- MATERIALS PROVIDED

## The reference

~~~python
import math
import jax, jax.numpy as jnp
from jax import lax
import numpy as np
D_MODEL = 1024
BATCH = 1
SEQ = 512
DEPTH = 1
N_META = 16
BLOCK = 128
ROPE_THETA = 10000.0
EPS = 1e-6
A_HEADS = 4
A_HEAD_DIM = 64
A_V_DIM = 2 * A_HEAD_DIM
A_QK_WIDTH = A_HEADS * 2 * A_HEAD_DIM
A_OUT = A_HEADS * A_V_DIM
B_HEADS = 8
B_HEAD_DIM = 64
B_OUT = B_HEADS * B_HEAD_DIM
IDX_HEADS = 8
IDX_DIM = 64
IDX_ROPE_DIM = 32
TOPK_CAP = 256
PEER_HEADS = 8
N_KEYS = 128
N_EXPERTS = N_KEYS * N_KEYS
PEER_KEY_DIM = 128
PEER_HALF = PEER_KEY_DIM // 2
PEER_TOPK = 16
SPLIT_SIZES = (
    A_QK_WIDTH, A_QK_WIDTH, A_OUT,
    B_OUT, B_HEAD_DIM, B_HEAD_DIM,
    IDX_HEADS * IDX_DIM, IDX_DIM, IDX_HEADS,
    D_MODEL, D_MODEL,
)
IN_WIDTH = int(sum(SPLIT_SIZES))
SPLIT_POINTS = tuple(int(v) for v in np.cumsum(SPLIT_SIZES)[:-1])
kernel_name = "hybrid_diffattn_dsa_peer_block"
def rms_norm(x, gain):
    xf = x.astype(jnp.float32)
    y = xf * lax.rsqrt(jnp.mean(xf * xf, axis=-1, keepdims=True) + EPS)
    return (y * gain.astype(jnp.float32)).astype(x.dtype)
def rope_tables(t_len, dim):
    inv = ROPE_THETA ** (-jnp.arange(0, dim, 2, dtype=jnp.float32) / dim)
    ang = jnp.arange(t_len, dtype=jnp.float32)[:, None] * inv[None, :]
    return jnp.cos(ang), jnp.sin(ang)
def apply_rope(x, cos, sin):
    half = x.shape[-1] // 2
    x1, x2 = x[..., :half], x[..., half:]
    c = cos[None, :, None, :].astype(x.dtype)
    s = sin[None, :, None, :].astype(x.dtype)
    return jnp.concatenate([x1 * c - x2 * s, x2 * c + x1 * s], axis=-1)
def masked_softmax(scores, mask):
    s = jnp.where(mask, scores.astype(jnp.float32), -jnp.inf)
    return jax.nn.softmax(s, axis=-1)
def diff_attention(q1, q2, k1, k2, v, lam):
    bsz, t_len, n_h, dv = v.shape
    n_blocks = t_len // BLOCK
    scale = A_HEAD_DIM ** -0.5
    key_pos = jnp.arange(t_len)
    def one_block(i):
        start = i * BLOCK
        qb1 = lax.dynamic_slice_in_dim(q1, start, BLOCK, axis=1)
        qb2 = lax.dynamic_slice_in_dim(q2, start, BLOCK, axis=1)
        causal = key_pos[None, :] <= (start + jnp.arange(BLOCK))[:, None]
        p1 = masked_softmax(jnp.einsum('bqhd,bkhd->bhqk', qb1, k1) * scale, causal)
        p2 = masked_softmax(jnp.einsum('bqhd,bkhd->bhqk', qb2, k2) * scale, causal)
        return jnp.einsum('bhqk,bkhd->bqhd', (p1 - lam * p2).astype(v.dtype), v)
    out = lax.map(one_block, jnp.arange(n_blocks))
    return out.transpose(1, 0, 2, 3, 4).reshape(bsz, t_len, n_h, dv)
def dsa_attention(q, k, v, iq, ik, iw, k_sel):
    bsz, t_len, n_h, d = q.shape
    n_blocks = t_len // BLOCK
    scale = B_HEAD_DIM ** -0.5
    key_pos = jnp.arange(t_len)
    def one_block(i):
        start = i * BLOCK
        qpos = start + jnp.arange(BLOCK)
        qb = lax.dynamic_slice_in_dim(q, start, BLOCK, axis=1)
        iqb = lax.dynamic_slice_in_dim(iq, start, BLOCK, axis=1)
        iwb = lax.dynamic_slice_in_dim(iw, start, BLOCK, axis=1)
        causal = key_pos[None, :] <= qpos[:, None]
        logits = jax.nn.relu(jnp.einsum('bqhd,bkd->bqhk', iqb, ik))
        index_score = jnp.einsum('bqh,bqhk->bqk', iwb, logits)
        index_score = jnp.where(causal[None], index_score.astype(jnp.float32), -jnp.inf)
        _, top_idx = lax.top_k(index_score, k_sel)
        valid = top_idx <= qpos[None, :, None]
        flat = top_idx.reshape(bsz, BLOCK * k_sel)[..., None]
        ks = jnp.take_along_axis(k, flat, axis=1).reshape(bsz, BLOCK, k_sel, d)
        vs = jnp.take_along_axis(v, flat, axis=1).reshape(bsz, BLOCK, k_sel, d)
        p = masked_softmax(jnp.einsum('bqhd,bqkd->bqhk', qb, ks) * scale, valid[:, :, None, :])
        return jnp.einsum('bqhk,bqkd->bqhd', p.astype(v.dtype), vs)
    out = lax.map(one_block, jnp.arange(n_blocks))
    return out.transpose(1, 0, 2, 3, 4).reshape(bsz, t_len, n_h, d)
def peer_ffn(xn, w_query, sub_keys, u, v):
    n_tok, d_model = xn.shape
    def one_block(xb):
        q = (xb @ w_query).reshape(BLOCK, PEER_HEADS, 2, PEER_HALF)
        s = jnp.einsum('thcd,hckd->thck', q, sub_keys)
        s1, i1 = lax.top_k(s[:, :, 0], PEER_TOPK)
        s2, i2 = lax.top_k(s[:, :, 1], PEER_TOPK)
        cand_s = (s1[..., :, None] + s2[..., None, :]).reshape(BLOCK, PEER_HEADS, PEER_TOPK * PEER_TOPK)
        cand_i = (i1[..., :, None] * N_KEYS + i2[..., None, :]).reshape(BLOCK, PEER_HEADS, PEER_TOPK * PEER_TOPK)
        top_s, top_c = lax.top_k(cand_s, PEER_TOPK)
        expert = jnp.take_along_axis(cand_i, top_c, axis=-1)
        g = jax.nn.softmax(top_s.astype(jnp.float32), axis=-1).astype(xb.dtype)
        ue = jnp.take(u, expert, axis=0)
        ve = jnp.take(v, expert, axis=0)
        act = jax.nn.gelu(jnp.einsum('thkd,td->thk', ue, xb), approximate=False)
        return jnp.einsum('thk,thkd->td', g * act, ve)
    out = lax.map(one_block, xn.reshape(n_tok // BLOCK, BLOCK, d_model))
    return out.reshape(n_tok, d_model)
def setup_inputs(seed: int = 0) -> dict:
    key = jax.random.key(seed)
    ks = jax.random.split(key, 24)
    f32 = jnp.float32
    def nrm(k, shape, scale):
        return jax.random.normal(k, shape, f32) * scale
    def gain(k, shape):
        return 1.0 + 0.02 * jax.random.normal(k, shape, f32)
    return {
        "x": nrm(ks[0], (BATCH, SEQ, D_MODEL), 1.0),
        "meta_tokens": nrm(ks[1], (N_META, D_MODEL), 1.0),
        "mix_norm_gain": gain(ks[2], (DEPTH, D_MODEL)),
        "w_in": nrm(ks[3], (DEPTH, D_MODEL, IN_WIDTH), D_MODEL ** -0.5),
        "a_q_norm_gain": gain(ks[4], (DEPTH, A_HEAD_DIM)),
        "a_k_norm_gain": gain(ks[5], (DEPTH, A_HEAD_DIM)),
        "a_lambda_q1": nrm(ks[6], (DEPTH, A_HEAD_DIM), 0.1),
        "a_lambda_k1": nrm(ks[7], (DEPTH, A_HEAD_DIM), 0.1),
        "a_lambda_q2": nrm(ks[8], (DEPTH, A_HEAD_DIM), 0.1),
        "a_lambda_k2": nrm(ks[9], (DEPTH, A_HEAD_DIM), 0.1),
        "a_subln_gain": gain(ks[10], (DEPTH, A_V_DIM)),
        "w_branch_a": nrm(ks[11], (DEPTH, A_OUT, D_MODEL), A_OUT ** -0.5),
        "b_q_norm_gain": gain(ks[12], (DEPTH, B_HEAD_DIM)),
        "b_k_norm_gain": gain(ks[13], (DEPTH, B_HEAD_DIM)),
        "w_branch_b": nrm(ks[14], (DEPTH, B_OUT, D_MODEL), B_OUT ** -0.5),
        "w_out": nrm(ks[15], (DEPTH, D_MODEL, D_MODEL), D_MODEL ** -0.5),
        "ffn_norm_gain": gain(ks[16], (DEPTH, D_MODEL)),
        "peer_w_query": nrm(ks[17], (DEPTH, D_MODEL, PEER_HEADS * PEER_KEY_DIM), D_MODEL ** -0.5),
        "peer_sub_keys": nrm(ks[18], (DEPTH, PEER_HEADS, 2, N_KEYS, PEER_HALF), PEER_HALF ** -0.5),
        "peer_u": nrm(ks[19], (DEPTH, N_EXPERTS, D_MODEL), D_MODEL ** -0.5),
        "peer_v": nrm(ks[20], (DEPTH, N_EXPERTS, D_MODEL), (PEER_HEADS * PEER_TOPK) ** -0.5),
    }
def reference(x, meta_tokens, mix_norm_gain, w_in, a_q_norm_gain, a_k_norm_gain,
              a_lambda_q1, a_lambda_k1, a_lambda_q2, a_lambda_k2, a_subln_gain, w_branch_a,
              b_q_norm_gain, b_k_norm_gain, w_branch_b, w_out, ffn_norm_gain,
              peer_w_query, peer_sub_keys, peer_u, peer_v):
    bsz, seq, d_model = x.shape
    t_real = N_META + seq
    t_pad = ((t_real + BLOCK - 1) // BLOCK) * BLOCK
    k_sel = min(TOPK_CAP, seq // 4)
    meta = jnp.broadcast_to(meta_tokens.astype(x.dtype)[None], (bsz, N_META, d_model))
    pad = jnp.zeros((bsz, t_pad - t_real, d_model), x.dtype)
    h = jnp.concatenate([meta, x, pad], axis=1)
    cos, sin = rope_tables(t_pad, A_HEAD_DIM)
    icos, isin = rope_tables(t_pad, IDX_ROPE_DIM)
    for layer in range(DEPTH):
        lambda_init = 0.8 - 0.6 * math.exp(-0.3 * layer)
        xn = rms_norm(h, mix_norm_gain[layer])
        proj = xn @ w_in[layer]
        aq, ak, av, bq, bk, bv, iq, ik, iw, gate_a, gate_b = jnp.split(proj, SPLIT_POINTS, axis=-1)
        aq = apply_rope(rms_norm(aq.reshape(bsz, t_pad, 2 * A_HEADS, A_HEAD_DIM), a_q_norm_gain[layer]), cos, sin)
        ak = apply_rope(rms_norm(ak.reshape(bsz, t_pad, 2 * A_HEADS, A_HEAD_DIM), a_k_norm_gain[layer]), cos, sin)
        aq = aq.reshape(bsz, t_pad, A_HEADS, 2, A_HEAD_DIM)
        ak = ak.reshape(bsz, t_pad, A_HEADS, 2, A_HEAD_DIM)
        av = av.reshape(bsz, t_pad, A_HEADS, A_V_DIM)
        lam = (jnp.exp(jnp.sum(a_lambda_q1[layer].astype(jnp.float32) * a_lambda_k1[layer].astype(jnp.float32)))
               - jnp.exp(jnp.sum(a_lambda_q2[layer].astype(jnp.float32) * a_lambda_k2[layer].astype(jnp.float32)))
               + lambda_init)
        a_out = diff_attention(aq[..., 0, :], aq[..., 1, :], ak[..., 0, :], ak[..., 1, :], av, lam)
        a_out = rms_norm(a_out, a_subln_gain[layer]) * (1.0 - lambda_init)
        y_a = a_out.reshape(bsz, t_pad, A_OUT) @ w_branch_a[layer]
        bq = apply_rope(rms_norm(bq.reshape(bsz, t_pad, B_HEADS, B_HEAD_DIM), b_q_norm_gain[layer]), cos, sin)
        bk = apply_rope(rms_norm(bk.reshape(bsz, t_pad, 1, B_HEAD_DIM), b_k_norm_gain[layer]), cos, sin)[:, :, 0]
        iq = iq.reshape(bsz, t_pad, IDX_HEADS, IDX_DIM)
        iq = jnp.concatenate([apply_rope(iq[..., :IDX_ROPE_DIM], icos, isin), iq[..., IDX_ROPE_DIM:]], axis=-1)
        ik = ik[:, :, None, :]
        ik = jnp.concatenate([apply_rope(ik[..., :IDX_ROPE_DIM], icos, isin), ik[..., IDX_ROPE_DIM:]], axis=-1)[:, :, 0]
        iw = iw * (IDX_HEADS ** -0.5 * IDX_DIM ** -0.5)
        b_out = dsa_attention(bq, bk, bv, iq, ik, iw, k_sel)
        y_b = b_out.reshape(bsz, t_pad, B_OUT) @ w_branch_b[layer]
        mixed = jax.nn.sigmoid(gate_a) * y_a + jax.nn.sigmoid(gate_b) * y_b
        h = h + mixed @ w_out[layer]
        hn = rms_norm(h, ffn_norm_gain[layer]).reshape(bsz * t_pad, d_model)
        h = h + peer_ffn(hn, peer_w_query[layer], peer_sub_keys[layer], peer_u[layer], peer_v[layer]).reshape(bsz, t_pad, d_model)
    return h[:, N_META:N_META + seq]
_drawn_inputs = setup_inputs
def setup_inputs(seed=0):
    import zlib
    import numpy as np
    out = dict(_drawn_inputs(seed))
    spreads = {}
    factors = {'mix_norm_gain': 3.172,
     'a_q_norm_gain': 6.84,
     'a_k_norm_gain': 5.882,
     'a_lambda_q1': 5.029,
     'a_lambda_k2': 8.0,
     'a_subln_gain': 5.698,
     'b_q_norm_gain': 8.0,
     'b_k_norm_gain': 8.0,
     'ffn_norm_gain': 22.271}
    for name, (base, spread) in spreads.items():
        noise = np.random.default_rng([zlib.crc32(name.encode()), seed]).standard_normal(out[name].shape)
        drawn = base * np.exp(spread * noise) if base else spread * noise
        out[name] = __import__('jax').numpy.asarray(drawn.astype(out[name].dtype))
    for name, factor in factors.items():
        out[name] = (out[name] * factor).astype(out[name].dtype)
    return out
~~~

- TASK TO CARRY OUT
Your task is to reproduce the entries exactly, starting at the first line and ending with the line containing "PEER_KEY_DIM = 128".

- EXERCISE OUTPUT
## The reference

~~~python
import math
import jax, jax.numpy as jnp
from jax import lax
import numpy as np
D_MODEL = 1024
BATCH = 1
SEQ = 512
DEPTH = 1
N_META = 16
BLOCK = 128
ROPE_THETA = 10000.0
EPS = 1e-6
A_HEADS = 4
A_HEAD_DIM = 64
A_V_DIM = 2 * A_HEAD_DIM
A_QK_WIDTH = A_HEADS * 2 * A_HEAD_DIM
A_OUT = A_HEADS * A_V_DIM
B_HEADS = 8
B_HEAD_DIM = 64
B_OUT = B_HEADS * B_HEAD_DIM
IDX_HEADS = 8
IDX_DIM = 64
IDX_ROPE_DIM = 32
TOPK_CAP = 256
PEER_HEADS = 8
N_KEYS = 128
N_EXPERTS = N_KEYS * N_KEYS
PEER_KEY_DIM = 128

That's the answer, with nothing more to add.